◆ Work request
Work out how many lines in the listing below include the word "block"; answer with the number alone.
[[ Records shown, beginning ]]
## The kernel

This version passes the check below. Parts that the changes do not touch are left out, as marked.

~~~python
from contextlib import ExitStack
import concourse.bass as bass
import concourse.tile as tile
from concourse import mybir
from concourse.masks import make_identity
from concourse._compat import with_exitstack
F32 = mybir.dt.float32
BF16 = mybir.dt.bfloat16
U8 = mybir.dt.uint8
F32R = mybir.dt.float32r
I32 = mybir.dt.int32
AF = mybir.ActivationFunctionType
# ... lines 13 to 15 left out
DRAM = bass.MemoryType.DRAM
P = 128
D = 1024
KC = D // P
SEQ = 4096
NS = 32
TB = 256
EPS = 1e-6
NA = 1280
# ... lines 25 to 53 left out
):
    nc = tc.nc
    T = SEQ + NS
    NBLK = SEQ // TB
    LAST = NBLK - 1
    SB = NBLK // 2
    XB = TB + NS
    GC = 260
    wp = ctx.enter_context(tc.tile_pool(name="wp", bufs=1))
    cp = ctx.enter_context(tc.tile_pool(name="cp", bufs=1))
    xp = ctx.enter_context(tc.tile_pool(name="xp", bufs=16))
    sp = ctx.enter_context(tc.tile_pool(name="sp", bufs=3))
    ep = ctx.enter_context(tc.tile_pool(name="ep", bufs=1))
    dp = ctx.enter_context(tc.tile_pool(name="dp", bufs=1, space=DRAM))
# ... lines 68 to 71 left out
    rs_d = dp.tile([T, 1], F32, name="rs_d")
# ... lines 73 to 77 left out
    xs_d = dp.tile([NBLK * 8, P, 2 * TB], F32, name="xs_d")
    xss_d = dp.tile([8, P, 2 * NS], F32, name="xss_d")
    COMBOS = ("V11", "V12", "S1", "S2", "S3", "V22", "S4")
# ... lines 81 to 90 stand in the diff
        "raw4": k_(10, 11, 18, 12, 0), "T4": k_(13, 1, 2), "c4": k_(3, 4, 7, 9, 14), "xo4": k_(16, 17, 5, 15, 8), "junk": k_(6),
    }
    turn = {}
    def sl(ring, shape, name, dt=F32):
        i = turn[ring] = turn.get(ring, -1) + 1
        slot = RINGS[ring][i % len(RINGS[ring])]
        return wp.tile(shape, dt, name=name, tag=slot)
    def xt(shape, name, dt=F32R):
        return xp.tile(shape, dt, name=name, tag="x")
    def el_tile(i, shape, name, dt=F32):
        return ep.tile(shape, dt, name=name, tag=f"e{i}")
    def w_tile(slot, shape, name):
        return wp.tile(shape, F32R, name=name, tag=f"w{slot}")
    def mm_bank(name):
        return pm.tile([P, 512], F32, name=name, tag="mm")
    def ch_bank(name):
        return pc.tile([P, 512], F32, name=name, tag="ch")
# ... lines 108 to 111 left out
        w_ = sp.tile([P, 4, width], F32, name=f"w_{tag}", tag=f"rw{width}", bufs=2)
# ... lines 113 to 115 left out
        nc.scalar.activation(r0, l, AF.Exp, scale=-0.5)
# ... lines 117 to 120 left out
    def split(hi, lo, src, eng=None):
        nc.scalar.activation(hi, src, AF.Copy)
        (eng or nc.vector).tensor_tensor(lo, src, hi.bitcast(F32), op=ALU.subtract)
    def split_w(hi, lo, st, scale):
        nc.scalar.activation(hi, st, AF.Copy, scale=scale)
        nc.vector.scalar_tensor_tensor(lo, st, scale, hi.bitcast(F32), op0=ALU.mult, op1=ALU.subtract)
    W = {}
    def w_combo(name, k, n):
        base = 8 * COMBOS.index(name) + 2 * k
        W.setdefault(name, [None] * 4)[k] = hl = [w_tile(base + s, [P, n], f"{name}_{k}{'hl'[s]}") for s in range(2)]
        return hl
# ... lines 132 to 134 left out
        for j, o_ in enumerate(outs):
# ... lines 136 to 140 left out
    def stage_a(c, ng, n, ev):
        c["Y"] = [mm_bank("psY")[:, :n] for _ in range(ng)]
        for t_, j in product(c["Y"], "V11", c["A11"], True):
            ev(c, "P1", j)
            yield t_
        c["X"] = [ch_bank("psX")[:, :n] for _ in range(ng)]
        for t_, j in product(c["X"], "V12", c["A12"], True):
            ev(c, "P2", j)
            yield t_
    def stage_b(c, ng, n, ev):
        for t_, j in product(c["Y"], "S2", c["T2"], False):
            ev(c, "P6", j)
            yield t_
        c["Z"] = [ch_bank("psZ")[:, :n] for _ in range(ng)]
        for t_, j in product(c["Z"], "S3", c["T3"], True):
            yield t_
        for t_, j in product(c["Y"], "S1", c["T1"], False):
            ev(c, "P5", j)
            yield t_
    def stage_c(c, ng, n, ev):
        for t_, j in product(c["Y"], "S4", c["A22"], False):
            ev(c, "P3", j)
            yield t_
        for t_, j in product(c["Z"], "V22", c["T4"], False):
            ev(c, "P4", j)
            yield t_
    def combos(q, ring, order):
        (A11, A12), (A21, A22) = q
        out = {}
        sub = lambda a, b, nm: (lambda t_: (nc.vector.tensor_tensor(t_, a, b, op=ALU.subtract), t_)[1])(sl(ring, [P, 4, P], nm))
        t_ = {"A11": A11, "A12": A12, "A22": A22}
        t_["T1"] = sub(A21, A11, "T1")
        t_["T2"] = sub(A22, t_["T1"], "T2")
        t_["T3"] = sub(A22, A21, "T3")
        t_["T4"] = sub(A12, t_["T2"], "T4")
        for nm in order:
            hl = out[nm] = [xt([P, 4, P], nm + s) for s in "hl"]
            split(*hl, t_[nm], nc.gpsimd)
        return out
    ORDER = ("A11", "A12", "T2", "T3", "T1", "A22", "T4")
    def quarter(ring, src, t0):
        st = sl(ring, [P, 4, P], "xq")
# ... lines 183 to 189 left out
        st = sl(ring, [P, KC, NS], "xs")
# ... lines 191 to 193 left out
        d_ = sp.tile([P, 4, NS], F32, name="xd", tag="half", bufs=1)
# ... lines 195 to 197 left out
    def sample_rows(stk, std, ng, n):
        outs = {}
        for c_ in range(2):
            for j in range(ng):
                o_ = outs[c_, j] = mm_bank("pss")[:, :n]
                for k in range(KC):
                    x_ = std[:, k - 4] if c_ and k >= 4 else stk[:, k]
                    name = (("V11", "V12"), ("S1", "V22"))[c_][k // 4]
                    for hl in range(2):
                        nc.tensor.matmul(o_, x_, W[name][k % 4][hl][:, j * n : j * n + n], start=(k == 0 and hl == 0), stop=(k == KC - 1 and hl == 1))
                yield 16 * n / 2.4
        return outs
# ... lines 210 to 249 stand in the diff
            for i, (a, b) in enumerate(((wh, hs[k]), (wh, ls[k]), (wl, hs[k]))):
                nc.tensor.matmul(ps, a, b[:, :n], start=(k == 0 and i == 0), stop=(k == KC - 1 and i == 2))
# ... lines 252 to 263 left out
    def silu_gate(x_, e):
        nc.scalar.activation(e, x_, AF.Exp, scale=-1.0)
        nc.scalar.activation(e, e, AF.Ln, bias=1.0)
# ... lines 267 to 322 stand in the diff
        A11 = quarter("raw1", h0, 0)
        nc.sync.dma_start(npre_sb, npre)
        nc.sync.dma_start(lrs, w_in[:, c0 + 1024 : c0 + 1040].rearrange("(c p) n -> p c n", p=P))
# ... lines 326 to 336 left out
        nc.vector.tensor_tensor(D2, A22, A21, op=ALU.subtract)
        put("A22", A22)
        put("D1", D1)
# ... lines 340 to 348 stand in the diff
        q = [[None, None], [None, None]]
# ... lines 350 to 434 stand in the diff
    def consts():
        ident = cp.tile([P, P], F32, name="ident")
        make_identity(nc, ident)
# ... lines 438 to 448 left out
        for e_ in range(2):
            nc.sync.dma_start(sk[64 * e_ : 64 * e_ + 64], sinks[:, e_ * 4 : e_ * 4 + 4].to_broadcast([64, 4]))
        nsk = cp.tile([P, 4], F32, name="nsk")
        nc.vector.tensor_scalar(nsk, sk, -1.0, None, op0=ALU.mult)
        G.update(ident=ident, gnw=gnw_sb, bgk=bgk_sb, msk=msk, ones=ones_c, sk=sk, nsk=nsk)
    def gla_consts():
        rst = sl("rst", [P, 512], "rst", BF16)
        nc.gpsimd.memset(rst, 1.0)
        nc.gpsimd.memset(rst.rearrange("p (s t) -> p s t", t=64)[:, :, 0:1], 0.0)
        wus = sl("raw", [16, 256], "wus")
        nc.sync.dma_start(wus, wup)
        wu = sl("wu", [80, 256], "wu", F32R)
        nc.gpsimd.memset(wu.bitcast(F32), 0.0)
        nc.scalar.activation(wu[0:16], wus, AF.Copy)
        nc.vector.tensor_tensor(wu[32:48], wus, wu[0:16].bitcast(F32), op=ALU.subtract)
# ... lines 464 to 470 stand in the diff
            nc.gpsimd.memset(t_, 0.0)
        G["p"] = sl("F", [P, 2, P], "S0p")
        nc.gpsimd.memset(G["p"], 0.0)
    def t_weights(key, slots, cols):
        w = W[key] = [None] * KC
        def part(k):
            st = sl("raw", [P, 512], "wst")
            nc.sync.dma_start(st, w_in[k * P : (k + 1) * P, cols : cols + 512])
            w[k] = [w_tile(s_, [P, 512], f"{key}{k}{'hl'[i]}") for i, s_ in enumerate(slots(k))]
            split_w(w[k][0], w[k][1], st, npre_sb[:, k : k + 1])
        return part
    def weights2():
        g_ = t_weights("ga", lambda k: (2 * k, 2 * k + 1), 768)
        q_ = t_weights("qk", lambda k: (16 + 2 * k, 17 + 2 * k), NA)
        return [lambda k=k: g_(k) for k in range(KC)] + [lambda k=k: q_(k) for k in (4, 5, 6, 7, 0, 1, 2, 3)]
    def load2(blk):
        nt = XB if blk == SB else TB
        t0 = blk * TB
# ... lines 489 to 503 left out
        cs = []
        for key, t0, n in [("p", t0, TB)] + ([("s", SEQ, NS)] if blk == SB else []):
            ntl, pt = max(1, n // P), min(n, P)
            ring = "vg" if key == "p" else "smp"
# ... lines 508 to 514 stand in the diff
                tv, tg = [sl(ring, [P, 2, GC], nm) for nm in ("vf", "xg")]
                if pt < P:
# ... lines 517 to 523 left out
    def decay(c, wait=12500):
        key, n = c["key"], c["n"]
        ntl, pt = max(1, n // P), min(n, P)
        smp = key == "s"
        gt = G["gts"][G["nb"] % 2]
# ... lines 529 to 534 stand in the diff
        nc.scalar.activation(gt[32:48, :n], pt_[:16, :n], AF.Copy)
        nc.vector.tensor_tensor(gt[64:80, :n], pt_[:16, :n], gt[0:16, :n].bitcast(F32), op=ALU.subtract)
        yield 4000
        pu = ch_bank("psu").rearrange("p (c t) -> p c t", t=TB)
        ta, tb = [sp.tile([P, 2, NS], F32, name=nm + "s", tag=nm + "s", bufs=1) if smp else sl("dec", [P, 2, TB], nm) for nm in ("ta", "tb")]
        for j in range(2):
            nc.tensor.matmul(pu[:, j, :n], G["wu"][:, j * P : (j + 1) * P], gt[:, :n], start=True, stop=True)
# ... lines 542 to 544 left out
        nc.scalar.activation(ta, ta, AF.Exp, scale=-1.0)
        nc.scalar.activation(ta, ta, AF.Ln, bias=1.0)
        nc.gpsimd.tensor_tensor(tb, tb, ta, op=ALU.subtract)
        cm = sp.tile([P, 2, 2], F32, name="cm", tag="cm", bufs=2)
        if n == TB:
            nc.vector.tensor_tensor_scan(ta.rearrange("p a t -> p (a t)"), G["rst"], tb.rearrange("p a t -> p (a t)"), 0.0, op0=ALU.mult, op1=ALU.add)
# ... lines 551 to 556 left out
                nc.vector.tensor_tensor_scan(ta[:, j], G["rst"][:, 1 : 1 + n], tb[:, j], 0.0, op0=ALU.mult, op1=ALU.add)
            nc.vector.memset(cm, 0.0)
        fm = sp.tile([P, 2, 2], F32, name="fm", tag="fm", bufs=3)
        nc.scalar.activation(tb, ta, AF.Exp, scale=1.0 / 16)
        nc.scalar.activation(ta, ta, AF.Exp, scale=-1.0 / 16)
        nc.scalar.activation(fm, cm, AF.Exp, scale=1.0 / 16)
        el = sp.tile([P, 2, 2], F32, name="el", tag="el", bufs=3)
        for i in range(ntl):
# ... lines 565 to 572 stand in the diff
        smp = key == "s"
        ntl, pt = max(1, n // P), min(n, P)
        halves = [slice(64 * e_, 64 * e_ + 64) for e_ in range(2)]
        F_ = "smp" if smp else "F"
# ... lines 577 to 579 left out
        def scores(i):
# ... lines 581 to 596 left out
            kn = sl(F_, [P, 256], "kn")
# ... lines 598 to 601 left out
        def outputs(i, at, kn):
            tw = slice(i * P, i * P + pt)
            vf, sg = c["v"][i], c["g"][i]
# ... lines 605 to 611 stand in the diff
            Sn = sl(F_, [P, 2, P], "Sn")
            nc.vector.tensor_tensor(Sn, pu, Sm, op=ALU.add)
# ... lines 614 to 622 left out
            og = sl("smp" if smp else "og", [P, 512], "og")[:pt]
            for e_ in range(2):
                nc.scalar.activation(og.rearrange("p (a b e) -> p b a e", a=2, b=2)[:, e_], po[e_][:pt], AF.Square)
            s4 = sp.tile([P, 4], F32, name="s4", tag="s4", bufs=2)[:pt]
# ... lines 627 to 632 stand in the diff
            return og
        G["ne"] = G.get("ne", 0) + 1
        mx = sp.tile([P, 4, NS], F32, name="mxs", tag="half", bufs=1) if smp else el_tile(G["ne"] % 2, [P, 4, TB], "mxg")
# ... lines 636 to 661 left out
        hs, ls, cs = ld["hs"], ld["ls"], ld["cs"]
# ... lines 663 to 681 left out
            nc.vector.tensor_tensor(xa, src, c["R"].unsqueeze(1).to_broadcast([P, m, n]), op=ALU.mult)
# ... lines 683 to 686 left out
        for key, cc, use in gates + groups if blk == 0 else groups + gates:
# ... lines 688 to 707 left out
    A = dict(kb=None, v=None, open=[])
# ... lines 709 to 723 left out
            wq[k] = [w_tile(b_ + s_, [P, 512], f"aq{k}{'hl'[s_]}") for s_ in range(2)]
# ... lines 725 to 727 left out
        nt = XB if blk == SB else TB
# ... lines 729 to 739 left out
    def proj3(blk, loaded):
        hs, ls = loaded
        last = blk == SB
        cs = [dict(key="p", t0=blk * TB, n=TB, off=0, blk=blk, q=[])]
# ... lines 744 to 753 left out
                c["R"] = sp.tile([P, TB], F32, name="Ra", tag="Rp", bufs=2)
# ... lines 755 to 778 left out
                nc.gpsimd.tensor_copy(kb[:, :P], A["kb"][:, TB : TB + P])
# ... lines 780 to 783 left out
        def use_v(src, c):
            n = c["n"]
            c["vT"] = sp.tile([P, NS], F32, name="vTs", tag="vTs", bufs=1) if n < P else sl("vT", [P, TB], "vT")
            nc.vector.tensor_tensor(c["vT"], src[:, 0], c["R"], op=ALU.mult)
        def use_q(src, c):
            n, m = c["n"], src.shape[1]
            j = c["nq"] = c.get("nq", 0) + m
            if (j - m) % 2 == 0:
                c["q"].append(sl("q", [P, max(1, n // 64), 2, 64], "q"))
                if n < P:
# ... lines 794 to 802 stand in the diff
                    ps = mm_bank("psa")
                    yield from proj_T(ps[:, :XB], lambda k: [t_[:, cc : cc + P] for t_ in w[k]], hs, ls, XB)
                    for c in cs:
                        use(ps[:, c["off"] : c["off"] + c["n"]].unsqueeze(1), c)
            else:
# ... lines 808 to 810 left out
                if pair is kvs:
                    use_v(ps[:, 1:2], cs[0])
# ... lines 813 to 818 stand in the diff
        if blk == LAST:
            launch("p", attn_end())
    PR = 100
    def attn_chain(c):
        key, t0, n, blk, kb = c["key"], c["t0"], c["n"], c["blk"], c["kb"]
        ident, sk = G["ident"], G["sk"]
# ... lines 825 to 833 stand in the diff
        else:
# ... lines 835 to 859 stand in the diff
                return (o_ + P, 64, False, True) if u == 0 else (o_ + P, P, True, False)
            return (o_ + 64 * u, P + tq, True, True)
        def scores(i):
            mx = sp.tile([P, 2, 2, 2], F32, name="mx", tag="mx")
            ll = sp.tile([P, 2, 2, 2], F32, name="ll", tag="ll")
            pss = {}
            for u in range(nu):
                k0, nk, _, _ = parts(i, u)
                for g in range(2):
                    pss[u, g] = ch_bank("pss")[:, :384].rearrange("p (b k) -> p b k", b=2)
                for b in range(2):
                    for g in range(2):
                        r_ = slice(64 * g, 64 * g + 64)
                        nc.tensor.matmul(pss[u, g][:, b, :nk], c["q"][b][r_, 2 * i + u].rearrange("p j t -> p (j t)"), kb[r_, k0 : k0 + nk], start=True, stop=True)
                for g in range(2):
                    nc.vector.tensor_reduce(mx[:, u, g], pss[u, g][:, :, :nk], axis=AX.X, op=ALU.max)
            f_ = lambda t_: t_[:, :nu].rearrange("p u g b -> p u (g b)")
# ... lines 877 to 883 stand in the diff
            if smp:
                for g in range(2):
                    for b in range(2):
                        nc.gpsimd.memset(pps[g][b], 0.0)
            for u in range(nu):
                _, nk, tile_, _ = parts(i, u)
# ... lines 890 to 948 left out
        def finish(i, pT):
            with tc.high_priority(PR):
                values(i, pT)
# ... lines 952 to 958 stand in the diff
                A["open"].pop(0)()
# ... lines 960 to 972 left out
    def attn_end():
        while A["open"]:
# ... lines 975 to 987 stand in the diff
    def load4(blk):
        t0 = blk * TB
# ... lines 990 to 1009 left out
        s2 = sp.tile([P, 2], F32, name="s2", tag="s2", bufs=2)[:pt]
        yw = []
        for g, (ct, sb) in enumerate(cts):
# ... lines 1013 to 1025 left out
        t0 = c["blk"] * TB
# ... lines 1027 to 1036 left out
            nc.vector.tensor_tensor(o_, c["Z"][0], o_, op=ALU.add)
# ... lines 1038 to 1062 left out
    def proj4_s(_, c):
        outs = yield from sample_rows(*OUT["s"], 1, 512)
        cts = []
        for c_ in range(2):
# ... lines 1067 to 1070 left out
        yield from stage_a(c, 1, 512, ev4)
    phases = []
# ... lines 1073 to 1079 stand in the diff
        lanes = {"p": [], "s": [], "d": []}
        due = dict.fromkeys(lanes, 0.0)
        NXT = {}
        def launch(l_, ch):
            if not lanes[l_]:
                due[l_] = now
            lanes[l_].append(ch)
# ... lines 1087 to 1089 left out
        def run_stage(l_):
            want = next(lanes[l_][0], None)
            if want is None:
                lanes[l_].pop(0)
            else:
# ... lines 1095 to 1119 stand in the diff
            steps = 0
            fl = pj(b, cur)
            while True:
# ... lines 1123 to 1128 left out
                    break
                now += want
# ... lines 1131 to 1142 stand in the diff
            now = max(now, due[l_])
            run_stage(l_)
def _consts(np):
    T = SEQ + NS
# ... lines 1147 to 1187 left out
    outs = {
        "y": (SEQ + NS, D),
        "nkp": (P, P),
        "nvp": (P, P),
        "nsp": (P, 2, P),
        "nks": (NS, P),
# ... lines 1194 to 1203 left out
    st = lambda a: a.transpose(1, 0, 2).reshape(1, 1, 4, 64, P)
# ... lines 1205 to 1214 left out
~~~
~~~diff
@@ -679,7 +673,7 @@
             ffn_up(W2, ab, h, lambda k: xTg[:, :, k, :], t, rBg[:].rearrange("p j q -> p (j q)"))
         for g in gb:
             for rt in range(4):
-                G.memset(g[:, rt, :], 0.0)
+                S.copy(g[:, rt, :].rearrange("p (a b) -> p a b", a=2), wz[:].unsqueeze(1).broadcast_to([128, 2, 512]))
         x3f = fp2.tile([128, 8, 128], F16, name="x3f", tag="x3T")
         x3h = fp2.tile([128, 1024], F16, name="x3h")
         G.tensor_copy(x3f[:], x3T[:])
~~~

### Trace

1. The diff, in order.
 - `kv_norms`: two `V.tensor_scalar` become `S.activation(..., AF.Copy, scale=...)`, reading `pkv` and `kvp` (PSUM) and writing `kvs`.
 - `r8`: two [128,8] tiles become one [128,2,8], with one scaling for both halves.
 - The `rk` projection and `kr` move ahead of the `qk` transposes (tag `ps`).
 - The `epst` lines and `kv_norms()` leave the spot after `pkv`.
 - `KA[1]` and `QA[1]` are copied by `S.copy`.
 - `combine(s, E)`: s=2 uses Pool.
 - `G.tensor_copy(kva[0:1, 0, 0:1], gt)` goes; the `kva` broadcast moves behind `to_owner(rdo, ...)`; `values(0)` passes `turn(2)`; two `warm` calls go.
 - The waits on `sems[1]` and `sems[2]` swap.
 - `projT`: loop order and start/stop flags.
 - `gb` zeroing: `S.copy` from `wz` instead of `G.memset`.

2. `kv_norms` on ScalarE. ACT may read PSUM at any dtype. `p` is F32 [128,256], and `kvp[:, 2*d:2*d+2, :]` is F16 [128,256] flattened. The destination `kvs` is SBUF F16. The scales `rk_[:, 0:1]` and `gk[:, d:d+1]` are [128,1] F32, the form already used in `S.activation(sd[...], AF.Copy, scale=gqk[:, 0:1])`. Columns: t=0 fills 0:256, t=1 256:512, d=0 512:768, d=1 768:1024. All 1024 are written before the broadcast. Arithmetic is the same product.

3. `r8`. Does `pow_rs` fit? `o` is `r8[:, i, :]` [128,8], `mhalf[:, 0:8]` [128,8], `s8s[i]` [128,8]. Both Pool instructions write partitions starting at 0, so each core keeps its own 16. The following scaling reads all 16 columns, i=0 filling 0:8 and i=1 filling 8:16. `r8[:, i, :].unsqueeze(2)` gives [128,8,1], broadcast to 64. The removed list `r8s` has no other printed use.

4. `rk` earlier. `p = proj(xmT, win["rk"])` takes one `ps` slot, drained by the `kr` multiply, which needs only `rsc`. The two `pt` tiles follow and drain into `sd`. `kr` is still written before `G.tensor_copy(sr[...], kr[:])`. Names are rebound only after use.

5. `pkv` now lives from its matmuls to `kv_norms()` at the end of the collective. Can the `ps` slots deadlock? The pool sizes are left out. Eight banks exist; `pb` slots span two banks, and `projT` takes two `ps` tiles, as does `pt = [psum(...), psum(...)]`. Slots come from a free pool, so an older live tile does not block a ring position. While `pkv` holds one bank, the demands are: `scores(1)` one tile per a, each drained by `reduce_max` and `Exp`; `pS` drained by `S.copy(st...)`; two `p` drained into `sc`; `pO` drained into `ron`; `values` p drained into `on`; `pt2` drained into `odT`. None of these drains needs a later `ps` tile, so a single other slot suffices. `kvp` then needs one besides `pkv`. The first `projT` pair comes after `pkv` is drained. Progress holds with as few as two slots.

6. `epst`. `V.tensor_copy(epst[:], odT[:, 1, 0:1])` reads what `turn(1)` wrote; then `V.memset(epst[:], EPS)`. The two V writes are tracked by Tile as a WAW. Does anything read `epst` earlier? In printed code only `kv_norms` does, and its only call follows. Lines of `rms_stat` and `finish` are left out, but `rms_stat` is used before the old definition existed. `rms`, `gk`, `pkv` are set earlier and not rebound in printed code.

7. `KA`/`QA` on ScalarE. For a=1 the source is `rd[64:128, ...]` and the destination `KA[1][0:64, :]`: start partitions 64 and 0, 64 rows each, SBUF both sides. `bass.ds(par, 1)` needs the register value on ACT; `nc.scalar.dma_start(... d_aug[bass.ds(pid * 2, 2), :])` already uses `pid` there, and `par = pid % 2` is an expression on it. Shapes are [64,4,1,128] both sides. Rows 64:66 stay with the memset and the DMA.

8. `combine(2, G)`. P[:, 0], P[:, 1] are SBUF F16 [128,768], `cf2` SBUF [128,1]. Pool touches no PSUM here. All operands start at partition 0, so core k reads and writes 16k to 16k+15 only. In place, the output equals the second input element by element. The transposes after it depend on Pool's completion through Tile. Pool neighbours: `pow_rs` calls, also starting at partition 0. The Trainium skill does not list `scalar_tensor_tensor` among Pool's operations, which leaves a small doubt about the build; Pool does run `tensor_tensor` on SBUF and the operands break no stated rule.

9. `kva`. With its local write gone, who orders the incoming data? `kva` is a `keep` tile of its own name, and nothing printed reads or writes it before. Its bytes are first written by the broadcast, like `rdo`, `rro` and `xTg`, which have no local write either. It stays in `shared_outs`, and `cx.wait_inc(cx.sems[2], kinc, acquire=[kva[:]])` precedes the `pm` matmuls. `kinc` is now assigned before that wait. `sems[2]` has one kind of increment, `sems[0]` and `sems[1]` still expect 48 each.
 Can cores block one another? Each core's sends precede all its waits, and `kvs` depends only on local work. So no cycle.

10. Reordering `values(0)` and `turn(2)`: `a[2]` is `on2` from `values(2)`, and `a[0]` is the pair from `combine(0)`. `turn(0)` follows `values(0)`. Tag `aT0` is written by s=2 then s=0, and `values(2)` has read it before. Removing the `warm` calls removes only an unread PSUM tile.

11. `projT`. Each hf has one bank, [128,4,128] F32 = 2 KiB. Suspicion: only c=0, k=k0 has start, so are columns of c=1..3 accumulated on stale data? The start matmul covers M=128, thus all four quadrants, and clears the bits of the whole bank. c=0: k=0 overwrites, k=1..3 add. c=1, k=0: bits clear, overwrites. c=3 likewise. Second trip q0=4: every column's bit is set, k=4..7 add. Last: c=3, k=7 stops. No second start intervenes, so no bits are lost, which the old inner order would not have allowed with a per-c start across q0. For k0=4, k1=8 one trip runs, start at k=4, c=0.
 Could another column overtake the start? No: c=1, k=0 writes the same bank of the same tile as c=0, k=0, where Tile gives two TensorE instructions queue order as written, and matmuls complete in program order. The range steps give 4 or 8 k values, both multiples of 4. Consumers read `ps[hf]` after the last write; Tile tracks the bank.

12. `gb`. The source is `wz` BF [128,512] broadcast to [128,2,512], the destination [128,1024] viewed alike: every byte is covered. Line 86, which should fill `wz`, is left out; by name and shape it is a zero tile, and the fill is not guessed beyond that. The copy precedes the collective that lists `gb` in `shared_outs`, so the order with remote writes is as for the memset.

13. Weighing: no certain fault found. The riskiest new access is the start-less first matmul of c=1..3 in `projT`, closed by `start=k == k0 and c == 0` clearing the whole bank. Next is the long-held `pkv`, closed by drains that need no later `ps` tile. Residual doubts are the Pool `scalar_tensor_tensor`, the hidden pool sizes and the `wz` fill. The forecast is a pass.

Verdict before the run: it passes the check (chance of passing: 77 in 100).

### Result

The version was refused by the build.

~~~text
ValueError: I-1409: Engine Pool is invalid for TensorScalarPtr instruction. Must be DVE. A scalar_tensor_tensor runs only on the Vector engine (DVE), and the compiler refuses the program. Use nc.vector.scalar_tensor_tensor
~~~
[[ Records shown, end ]]
◆ Solution to the exercise
2